The listing below is to be output in its exact form.

◇ ◇ ◇ ◇

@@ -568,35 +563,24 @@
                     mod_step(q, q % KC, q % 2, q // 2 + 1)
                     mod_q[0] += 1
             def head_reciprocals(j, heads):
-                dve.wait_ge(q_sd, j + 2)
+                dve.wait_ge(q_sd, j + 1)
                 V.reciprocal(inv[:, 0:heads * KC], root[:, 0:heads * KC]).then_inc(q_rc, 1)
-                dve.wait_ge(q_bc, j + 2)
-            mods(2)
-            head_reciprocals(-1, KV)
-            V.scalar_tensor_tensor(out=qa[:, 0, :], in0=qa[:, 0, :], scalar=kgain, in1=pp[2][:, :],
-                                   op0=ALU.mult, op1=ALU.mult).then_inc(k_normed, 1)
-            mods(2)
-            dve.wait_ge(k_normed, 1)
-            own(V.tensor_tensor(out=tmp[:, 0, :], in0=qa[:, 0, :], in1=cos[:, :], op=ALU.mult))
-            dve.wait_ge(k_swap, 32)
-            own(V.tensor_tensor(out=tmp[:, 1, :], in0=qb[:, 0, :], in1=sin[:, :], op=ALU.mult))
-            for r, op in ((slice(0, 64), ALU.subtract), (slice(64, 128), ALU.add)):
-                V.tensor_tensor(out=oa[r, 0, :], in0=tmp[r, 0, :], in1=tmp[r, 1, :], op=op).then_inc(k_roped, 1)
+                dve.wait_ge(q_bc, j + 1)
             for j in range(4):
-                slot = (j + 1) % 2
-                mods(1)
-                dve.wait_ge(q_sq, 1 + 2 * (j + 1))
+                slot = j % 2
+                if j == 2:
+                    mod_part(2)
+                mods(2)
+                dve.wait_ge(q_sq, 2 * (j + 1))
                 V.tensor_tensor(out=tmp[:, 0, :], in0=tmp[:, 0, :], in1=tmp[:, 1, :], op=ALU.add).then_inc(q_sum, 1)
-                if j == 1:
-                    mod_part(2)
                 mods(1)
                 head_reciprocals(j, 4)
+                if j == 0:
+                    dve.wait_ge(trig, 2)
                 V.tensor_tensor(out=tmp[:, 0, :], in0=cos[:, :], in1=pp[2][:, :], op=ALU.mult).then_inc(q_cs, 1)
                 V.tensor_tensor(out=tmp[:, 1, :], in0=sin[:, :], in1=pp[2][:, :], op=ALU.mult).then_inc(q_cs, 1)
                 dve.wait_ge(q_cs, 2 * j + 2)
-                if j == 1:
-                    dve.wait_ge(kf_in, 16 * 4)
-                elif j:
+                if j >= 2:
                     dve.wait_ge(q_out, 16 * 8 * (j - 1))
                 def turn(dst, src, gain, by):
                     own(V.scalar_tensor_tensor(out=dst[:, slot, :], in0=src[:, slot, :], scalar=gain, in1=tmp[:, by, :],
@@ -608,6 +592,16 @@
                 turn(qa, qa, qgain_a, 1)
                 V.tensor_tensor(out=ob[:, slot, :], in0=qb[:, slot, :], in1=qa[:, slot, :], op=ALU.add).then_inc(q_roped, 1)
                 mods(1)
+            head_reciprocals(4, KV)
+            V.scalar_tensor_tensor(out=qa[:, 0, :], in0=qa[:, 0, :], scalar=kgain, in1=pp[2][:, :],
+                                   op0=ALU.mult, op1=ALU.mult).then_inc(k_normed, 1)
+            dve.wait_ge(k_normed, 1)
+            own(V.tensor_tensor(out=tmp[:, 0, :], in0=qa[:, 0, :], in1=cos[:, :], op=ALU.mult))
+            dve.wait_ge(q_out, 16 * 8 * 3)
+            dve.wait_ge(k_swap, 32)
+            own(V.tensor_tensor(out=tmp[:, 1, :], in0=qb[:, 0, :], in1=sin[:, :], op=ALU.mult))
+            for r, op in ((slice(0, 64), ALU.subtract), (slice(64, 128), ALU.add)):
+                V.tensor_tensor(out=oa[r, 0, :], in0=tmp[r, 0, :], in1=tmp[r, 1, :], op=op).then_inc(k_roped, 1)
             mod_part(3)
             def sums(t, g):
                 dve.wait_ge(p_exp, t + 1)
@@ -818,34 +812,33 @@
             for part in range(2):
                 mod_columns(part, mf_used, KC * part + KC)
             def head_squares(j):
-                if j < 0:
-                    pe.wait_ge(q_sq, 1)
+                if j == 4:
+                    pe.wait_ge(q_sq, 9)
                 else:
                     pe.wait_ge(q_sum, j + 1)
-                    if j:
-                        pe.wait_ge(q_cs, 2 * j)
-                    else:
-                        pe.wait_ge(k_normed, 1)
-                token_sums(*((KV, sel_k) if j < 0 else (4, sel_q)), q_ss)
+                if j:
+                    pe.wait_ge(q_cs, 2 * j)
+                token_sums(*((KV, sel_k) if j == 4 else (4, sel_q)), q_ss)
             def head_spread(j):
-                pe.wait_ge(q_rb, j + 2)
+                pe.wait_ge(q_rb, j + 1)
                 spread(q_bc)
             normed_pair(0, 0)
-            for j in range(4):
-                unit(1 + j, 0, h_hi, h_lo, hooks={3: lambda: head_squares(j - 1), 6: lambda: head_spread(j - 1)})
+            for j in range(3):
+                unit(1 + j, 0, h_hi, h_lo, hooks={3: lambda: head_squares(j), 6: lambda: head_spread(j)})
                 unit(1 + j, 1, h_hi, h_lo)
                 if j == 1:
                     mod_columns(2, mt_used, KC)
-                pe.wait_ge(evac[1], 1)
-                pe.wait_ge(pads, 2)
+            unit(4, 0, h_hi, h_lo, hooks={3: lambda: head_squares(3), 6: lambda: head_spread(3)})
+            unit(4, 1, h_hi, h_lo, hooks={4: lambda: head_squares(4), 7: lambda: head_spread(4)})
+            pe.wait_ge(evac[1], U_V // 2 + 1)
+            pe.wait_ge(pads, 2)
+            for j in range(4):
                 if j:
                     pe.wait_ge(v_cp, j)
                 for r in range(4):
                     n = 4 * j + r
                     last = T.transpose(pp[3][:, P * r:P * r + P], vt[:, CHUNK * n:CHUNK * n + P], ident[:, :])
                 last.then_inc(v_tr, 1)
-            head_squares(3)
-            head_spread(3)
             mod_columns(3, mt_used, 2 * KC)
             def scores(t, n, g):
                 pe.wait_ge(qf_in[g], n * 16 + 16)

◇ ◇ ◇ ◇

[PROBLEM SOLUTION]:
@@ -568,35 +563,24 @@
                     mod_step(q, q % KC, q % 2, q // 2 + 1)
                     mod_q[0] += 1
             def head_reciprocals(j, heads):
-                dve.wait_ge(q_sd, j + 2)
+                dve.wait_ge(q_sd, j + 1)
                 V.reciprocal(inv[:, 0:heads * KC], root[:, 0:heads * KC]).then_inc(q_rc, 1)
-                dve.wait_ge(q_bc, j + 2)
-            mods(2)
-            head_reciprocals(-1, KV)
-            V.scalar_tensor_tensor(out=qa[:, 0, :], in0=qa[:, 0, :], scalar=kgain, in1=pp[2][:, :],
-                                   op0=ALU.mult, op1=ALU.mult).then_inc(k_normed, 1)
-            mods(2)
-            dve.wait_ge(k_normed, 1)
-            own(V.tensor_tensor(out=tmp[:, 0, :], in0=qa[:, 0, :], in1=cos[:, :], op=ALU.mult))
-            dve.wait_ge(k_swap, 32)
-            own(V.tensor_tensor(out=tmp[:, 1, :], in0=qb[:, 0, :], in1=sin[:, :], op=ALU.mult))
-            for r, op in ((slice(0, 64), ALU.subtract), (slice(64, 128), ALU.add)):
-                V.tensor_tensor(out=oa[r, 0, :], in0=tmp[r, 0, :], in1=tmp[r, 1, :], op=op).then_inc(k_roped, 1)
+                dve.wait_ge(q_bc, j + 1)
             for j in range(4):
-                slot = (j + 1) % 2
-                mods(1)
-                dve.wait_ge(q_sq, 1 + 2 * (j + 1))
+                slot = j % 2
+                if j == 2:
+                    mod_part(2)
+                mods(2)
+                dve.wait_ge(q_sq, 2 * (j + 1))
                 V.tensor_tensor(out=tmp[:, 0, :], in0=tmp[:, 0, :], in1=tmp[:, 1, :], op=ALU.add).then_inc(q_sum, 1)
-                if j == 1:
-                    mod_part(2)
                 mods(1)
                 head_reciprocals(j, 4)
+                if j == 0:
+                    dve.wait_ge(trig, 2)
                 V.tensor_tensor(out=tmp[:, 0, :], in0=cos[:, :], in1=pp[2][:, :], op=ALU.mult).then_inc(q_cs, 1)
                 V.tensor_tensor(out=tmp[:, 1, :], in0=sin[:, :], in1=pp[2][:, :], op=ALU.mult).then_inc(q_cs, 1)
                 dve.wait_ge(q_cs, 2 * j + 2)
-                if j == 1:
-                    dve.wait_ge(kf_in, 16 * 4)
-                elif j:
+                if j >= 2:
                     dve.wait_ge(q_out, 16 * 8 * (j - 1))
                 def turn(dst, src, gain, by):
                     own(V.scalar_tensor_tensor(out=dst[:, slot, :], in0=src[:, slot, :], scalar=gain, in1=tmp[:, by, :],
@@ -608,6 +592,16 @@
                 turn(qa, qa, qgain_a, 1)
                 V.tensor_tensor(out=ob[:, slot, :], in0=qb[:, slot, :], in1=qa[:, slot, :], op=ALU.add).then_inc(q_roped, 1)
                 mods(1)
+            head_reciprocals(4, KV)
+            V.scalar_tensor_tensor(out=qa[:, 0, :], in0=qa[:, 0, :], scalar=kgain, in1=pp[2][:, :],
+                                   op0=ALU.mult, op1=ALU.mult).then_inc(k_normed, 1)
+            dve.wait_ge(k_normed, 1)
+            own(V.tensor_tensor(out=tmp[:, 0, :], in0=qa[:, 0, :], in1=cos[:, :], op=ALU.mult))
+            dve.wait_ge(q_out, 16 * 8 * 3)
+            dve.wait_ge(k_swap, 32)
+            own(V.tensor_tensor(out=tmp[:, 1, :], in0=qb[:, 0, :], in1=sin[:, :], op=ALU.mult))
+            for r, op in ((slice(0, 64), ALU.subtract), (slice(64, 128), ALU.add)):
+                V.tensor_tensor(out=oa[r, 0, :], in0=tmp[r, 0, :], in1=tmp[r, 1, :], op=op).then_inc(k_roped, 1)
             mod_part(3)
             def sums(t, g):
                 dve.wait_ge(p_exp, t + 1)
@@ -818,34 +812,33 @@
             for part in range(2):
                 mod_columns(part, mf_used, KC * part + KC)
             def head_squares(j):
-                if j < 0:
-                    pe.wait_ge(q_sq, 1)
+                if j == 4:
+                    pe.wait_ge(q_sq, 9)
                 else:
                     pe.wait_ge(q_sum, j + 1)
-                    if j:
-                        pe.wait_ge(q_cs, 2 * j)
-                    else:
-                        pe.wait_ge(k_normed, 1)
-                token_sums(*((KV, sel_k) if j < 0 else (4, sel_q)), q_ss)
+                if j:
+                    pe.wait_ge(q_cs, 2 * j)
+                token_sums(*((KV, sel_k) if j == 4 else (4, sel_q)), q_ss)
             def head_spread(j):
-                pe.wait_ge(q_rb, j + 2)
+                pe.wait_ge(q_rb, j + 1)
                 spread(q_bc)
             normed_pair(0, 0)
-            for j in range(4):
-                unit(1 + j, 0, h_hi, h_lo, hooks={3: lambda: head_squares(j - 1), 6: lambda: head_spread(j - 1)})
+            for j in range(3):
+                unit(1 + j, 0, h_hi, h_lo, hooks={3: lambda: head_squares(j), 6: lambda: head_spread(j)})
                 unit(1 + j, 1, h_hi, h_lo)
                 if j == 1:
                     mod_columns(2, mt_used, KC)
-                pe.wait_ge(evac[1], 1)
-                pe.wait_ge(pads, 2)
+            unit(4, 0, h_hi, h_lo, hooks={3: lambda: head_squares(3), 6: lambda: head_spread(3)})
+            unit(4, 1, h_hi, h_lo, hooks={4: lambda: head_squares(4), 7: lambda: head_spread(4)})
+            pe.wait_ge(evac[1], U_V // 2 + 1)
+            pe.wait_ge(pads, 2)
+            for j in range(4):
                 if j:
                     pe.wait_ge(v_cp, j)
                 for r in range(4):
                     n = 4 * j + r
                     last = T.transpose(pp[3][:, P * r:P * r + P], vt[:, CHUNK * n:CHUNK * n + P], ident[:, :])
                 last.then_inc(v_tr, 1)
-            head_squares(3)
-            head_spread(3)
             mod_columns(3, mt_used, 2 * KC)
             def scores(t, n, g):
                 pe.wait_ge(qf_in[g], n * 16 + 16)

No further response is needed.